__Given records__
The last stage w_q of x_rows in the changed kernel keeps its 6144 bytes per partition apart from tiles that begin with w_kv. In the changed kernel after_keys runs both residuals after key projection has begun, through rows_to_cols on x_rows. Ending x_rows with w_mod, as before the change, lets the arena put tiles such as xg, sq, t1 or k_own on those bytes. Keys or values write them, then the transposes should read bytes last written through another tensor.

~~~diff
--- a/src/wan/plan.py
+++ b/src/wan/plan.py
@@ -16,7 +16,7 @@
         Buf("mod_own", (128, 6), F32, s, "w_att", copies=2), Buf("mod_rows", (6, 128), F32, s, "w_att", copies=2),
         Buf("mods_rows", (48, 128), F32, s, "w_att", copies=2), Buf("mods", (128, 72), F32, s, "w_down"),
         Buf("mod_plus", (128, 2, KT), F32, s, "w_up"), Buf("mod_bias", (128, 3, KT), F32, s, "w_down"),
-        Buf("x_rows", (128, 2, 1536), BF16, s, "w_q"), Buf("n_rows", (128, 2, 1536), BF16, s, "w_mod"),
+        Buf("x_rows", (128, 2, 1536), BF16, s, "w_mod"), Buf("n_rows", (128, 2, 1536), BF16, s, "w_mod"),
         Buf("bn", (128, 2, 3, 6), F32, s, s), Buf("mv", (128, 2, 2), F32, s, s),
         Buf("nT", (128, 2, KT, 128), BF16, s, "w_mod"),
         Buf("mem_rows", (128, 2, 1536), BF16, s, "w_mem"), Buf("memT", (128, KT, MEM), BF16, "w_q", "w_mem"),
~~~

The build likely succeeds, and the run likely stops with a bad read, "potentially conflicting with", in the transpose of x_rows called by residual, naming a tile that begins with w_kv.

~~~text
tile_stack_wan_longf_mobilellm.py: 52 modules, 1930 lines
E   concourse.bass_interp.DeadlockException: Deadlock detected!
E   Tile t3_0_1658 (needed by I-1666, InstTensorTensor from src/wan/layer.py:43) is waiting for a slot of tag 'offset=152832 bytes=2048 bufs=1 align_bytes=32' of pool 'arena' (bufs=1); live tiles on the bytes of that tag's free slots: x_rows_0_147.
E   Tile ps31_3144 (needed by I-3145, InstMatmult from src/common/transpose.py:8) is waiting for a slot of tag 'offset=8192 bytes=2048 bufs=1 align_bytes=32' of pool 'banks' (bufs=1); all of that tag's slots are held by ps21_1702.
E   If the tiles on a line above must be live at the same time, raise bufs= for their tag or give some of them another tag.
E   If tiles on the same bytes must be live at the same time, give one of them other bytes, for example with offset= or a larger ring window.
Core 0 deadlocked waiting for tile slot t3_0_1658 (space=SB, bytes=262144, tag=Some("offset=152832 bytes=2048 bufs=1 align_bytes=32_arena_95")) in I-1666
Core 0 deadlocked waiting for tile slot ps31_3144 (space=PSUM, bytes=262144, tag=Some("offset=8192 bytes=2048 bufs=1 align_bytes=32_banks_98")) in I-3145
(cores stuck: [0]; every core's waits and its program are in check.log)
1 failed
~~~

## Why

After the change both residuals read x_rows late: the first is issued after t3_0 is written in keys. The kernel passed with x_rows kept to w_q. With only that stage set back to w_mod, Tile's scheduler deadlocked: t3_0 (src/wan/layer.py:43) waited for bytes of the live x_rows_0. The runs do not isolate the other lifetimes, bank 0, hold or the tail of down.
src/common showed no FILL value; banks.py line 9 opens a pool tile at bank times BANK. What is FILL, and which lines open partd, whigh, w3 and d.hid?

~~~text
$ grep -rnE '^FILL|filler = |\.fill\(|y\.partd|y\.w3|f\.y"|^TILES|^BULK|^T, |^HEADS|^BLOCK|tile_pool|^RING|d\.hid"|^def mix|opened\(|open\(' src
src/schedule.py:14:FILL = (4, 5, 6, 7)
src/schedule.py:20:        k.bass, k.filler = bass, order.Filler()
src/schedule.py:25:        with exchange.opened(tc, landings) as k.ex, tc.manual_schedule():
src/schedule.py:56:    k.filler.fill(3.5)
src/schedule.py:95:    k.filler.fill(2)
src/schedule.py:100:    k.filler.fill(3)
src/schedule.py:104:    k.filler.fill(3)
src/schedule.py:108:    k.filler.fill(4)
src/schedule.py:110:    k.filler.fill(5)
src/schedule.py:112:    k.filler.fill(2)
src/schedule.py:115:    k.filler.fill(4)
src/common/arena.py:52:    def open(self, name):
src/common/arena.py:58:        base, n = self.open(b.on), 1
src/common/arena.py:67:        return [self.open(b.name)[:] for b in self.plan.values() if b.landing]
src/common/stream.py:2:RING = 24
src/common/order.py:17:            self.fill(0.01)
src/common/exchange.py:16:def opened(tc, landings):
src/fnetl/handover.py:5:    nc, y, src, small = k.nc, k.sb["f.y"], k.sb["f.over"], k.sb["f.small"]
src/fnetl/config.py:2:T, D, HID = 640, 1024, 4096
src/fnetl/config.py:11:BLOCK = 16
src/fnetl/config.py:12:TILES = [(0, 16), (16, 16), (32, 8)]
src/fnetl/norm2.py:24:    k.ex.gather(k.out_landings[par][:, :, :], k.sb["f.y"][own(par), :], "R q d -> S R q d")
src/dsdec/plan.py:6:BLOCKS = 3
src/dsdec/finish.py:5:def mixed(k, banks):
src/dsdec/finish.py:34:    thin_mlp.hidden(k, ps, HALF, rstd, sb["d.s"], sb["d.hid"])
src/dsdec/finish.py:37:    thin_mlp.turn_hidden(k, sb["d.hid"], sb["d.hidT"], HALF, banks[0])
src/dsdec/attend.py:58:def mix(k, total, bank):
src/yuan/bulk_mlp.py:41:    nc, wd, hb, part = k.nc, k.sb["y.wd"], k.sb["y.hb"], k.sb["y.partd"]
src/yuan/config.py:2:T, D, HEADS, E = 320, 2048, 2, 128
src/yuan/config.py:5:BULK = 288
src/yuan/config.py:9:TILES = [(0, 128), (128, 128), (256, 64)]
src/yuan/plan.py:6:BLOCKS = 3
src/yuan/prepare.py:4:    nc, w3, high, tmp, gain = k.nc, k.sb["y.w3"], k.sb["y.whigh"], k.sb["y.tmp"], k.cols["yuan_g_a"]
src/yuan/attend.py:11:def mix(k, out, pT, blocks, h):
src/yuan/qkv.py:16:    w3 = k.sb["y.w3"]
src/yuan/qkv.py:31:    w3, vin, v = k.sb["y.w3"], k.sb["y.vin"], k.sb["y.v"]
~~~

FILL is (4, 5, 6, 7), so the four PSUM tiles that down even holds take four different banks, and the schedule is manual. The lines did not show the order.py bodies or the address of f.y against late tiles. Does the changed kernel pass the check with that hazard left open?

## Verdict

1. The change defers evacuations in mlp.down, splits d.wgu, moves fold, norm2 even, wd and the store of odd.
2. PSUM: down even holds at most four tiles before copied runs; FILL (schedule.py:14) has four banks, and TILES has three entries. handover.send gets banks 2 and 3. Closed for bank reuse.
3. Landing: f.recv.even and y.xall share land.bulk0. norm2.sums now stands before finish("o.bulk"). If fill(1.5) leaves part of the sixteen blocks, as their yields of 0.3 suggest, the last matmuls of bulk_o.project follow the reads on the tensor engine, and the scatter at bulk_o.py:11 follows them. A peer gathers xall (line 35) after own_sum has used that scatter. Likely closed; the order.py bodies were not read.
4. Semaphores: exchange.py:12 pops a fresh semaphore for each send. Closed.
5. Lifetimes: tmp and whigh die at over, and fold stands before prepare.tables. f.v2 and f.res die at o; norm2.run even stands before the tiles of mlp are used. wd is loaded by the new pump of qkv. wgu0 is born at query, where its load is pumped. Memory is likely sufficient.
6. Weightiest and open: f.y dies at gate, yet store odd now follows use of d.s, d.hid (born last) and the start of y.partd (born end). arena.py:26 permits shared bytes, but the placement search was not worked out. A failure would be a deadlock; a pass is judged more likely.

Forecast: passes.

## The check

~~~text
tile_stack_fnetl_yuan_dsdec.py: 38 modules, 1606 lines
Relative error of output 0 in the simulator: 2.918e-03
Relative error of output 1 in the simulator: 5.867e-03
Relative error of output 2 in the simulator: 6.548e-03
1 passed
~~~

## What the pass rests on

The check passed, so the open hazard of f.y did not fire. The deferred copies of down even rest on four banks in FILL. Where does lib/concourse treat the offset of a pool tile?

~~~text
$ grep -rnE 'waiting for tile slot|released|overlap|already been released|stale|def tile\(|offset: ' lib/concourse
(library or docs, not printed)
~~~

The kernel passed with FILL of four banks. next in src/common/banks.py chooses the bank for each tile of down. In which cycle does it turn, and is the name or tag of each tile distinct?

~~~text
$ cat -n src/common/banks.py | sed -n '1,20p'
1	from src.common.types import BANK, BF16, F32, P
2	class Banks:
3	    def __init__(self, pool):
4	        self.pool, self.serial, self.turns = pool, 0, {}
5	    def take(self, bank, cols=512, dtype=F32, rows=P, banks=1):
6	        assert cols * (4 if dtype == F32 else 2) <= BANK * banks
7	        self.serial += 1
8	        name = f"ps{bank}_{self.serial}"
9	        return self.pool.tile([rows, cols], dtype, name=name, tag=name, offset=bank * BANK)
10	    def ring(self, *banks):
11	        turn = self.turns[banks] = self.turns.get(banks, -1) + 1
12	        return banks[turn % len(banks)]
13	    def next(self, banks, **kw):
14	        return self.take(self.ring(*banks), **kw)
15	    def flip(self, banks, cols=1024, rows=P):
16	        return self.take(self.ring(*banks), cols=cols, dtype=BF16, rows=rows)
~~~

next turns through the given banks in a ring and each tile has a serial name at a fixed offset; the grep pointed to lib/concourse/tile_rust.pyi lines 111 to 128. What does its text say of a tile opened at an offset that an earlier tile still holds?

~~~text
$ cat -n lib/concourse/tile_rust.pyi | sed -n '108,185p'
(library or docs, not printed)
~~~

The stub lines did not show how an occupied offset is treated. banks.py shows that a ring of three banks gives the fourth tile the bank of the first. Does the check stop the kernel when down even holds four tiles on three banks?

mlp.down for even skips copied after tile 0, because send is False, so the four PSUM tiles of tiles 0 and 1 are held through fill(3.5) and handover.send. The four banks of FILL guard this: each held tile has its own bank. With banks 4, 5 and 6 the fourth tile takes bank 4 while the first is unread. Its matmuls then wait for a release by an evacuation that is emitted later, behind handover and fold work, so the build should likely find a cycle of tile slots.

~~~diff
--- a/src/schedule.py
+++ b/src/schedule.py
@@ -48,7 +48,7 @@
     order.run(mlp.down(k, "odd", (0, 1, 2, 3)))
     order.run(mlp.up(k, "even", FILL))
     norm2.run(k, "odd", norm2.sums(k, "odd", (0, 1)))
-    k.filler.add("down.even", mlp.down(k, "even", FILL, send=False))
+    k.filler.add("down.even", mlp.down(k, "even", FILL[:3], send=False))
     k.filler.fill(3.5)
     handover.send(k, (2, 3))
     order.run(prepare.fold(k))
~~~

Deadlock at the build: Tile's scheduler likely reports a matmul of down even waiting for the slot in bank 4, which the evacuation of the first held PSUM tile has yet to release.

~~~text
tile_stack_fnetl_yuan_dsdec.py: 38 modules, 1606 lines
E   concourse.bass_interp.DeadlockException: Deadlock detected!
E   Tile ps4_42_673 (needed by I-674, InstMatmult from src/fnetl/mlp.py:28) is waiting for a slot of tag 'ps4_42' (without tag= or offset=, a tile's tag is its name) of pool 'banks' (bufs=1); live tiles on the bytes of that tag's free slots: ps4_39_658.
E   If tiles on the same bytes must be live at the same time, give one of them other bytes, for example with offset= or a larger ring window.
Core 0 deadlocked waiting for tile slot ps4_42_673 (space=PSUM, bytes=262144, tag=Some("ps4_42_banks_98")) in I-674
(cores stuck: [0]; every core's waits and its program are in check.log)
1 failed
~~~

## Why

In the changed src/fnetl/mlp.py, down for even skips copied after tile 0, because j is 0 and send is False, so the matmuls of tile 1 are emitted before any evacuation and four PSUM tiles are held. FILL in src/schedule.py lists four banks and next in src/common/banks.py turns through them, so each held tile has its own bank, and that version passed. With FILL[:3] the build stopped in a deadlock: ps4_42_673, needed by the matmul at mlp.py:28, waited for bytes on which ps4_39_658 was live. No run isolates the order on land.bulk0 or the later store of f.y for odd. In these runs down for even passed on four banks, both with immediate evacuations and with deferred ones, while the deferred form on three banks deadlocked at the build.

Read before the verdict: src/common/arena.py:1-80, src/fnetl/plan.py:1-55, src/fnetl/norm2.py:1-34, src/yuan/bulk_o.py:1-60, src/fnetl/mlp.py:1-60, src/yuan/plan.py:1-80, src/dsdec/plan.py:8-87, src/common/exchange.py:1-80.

__Work required__
Set down precisely the lines above between the line holding "Core 0 deadlocked waiting for tile slot ps31_3144" and the line holding "k.filler = bass, order.Filler()", inclusive, and nothing beyond them.

__Task response__
Core 0 deadlocked waiting for tile slot ps31_3144 (space=PSUM, bytes=262144, tag=Some("offset=8192 bytes=2048 bufs=1 align_bytes=32_banks_98")) in I-3145
(cores stuck: [0]; every core's waits and its program are in check.log)
1 failed
~~~

## Why

After the change both residuals read x_rows late: the first is issued after t3_0 is written in keys. The kernel passed with x_rows kept to w_q. With only that stage set back to w_mod, Tile's scheduler deadlocked: t3_0 (src/wan/layer.py:43) waited for bytes of the live x_rows_0. The runs do not isolate the other lifetimes, bank 0, hold or the tail of down.
src/common showed no FILL value; banks.py line 9 opens a pool tile at bank times BANK. What is FILL, and which lines open partd, whigh, w3 and d.hid?

~~~text
$ grep -rnE '^FILL|filler = |\.fill\(|y\.partd|y\.w3|f\.y"|^TILES|^BULK|^T, |^HEADS|^BLOCK|tile_pool|^RING|d\.hid"|^def mix|opened\(|open\(' src
src/schedule.py:14:FILL = (4, 5, 6, 7)
src/schedule.py:20:        k.bass, k.filler = bass, order.Filler()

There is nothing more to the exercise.